Exercise description: The answer is a stretch of the material below, returned exactly: the line containing "sed -n '1,60p'", the line containing "dve = kit.nc, kit.arena, kit.pe, kit.act, kit.dve", and all lines between.

*** Extracted material Section Begins ***

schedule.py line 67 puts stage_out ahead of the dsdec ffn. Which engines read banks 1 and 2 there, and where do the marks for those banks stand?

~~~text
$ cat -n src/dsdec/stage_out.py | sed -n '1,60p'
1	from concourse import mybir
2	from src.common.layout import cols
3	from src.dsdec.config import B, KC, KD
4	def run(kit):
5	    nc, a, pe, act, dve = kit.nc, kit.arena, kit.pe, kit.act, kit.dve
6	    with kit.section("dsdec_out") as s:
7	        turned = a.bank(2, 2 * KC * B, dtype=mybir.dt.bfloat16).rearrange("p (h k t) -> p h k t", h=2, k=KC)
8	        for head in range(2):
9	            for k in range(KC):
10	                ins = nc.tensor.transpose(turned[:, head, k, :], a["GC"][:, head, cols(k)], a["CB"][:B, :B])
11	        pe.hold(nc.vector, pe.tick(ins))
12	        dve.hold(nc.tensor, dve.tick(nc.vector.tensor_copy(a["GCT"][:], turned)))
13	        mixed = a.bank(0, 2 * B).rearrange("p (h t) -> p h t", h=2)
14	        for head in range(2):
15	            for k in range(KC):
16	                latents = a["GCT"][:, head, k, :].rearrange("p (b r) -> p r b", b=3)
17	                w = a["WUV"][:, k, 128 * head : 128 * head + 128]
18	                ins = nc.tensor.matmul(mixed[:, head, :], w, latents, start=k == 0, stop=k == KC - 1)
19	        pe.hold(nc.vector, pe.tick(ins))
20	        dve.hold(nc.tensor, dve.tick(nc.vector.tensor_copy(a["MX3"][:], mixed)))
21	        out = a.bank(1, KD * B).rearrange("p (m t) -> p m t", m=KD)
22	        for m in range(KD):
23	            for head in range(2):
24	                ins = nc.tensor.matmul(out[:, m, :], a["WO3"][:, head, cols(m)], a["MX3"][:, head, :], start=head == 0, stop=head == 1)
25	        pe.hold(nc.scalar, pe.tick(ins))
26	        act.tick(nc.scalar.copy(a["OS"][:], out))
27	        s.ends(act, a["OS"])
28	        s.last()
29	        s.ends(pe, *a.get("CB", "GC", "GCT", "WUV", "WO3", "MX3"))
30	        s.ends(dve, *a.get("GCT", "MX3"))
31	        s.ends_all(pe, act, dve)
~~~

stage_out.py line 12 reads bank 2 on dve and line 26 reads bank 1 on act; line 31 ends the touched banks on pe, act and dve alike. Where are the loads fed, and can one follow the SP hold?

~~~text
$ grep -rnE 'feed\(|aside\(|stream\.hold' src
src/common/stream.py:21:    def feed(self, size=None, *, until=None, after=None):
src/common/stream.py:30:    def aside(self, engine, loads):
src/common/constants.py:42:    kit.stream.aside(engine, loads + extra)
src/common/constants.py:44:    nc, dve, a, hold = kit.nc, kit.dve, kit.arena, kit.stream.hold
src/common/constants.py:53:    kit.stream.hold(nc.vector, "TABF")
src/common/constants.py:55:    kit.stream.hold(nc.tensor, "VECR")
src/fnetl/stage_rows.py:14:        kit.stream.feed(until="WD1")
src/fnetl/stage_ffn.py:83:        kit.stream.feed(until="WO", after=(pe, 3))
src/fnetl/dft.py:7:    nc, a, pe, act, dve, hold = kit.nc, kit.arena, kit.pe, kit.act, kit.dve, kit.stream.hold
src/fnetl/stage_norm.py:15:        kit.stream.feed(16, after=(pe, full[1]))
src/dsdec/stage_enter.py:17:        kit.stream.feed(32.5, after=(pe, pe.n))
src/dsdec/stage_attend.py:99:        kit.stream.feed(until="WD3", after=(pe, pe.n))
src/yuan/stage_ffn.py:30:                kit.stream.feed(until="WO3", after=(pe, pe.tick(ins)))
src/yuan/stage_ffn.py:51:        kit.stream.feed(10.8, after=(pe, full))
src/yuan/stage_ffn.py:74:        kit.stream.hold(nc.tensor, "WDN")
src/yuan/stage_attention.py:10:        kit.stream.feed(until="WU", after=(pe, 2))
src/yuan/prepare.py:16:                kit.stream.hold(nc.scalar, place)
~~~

*** Extracted material Section Ends ***

Answer section:
$ cat -n src/dsdec/stage_out.py | sed -n '1,60p'
1	from concourse import mybir
2	from src.common.layout import cols
3	from src.dsdec.config import B, KC, KD
4	def run(kit):
5	    nc, a, pe, act, dve = kit.nc, kit.arena, kit.pe, kit.act, kit.dve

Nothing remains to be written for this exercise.